[[ Available records open ]]

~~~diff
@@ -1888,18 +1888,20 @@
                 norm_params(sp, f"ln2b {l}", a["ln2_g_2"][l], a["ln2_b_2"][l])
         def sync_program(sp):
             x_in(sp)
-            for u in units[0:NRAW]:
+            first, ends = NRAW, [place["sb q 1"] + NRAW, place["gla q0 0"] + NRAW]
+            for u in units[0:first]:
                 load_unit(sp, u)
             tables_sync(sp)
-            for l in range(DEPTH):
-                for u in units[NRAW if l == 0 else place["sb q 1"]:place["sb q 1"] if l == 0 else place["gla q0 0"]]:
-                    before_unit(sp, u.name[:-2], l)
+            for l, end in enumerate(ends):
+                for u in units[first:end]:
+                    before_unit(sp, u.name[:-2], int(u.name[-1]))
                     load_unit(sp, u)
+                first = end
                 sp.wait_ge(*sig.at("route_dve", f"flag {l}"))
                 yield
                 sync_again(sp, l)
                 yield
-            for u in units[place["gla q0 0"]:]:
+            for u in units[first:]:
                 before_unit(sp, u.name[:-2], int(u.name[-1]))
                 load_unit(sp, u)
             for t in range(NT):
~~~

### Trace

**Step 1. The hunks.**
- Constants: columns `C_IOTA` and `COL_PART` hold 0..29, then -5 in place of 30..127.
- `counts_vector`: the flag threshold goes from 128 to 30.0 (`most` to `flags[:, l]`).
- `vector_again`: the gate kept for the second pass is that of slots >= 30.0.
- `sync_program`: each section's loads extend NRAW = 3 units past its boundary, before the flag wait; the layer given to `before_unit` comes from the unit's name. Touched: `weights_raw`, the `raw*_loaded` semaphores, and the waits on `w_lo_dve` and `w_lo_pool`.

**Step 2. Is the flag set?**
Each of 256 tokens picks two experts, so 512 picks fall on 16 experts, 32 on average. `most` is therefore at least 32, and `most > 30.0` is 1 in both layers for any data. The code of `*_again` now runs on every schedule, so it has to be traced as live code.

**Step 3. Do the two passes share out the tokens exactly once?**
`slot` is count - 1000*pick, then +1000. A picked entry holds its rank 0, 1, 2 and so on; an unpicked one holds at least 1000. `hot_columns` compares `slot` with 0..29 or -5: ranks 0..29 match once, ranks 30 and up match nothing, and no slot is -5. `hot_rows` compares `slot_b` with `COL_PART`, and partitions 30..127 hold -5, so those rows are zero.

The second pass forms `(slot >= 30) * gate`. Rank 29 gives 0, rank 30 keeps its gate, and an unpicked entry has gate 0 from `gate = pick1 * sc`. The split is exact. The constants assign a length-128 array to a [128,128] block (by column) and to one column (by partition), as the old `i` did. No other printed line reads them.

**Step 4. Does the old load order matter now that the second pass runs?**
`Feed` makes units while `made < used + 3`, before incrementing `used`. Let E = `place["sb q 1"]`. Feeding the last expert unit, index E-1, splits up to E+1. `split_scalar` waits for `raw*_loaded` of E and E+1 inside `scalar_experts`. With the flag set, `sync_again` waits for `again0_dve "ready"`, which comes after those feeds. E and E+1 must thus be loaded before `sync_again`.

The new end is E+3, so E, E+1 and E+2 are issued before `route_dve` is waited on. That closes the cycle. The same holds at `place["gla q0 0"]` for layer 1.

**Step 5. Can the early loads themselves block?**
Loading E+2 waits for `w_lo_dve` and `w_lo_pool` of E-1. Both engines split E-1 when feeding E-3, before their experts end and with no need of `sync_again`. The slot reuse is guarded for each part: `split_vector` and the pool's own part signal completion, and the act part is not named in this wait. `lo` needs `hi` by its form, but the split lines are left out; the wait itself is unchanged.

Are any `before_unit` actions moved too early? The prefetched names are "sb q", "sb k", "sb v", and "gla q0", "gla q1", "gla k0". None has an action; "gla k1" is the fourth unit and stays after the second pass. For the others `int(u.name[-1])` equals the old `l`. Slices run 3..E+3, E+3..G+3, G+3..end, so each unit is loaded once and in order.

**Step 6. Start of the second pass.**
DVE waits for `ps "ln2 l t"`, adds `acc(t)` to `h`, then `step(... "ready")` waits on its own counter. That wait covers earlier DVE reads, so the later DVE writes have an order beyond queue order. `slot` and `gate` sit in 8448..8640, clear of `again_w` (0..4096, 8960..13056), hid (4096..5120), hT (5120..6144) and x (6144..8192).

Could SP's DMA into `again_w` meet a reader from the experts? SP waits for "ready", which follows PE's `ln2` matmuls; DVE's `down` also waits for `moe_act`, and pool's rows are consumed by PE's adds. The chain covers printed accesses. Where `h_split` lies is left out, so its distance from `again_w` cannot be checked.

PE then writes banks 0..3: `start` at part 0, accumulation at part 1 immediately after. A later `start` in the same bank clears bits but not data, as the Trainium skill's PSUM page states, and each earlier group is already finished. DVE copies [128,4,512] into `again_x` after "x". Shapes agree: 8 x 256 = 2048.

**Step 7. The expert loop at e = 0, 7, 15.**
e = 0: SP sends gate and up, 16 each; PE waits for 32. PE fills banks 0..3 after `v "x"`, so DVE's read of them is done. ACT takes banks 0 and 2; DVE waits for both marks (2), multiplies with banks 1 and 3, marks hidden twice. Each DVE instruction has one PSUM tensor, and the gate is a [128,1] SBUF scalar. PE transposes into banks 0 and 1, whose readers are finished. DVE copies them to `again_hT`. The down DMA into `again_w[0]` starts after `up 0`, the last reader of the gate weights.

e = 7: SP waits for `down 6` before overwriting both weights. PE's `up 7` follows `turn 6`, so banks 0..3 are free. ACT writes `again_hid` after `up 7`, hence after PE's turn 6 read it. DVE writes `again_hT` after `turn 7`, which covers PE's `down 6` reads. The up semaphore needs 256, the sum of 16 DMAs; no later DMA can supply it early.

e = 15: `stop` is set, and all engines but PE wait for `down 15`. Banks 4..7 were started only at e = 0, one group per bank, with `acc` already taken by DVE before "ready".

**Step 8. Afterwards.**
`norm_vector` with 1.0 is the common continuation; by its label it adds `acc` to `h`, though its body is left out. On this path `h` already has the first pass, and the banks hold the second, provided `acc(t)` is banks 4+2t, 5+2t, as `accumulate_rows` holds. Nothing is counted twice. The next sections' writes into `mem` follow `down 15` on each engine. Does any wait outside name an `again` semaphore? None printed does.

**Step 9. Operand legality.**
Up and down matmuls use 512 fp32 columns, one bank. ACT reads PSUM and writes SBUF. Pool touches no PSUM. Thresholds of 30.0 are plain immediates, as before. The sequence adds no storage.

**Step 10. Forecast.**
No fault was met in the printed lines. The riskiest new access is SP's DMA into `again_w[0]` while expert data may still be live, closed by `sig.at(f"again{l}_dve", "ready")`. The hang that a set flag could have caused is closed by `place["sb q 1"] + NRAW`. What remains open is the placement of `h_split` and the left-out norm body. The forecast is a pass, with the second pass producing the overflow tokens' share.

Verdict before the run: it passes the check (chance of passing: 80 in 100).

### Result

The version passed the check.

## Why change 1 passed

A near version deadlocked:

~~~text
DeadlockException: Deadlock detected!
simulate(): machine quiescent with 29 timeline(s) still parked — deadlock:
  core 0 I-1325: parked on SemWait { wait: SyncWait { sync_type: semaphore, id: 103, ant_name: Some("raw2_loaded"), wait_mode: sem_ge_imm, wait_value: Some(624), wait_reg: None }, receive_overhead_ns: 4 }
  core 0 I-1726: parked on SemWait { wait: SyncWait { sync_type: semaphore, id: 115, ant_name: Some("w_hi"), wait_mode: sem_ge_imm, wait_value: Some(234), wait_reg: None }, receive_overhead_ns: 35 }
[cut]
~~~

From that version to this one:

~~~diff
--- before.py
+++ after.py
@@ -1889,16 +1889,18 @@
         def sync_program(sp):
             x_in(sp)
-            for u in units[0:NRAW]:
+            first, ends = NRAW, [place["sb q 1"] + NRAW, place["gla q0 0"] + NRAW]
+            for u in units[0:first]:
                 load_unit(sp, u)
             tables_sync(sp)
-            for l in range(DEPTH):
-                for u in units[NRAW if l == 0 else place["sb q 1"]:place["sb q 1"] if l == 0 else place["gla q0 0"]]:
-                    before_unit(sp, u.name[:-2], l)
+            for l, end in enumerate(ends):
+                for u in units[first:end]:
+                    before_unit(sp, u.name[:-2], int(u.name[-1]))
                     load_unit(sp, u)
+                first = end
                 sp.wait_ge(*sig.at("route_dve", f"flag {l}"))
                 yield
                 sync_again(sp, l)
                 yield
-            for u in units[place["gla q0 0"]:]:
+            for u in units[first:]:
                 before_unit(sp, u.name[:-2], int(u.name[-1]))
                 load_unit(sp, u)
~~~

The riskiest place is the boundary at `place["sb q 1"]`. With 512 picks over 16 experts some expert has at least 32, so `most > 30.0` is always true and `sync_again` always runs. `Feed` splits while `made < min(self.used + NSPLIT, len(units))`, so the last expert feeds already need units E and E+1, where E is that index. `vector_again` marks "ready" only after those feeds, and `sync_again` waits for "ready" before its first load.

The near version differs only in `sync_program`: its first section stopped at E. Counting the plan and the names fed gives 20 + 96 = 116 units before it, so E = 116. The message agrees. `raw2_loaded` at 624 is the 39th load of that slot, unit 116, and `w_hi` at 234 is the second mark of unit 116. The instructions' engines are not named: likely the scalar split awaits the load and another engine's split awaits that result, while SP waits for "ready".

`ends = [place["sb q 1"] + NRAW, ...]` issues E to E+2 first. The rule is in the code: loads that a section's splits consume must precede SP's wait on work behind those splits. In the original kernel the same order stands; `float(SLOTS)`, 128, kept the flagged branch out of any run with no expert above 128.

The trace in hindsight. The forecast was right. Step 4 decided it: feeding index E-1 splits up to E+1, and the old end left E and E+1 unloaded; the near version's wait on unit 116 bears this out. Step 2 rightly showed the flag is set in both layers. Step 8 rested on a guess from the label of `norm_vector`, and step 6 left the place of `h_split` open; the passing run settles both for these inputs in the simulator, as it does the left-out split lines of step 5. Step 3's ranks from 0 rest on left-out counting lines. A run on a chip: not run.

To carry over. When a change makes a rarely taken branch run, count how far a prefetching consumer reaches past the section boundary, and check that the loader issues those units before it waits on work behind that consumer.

[[ Available records closed ]]

→ Problem:
Would you please repeat exactly the lines above, starting at the line with "each section's loads" and stopping at the line with "the flag set?**", both included?

→ Written response:
- `sync_program`: each section's loads extend NRAW = 3 units past its boundary, before the flag wait; the layer given to `before_unit` comes from the unit's name. Touched: `weights_raw`, the `raw*_loaded` semaphores, and the waits on `w_lo_dve` and `w_lo_pool`.

**Step 2. Is the flag set?**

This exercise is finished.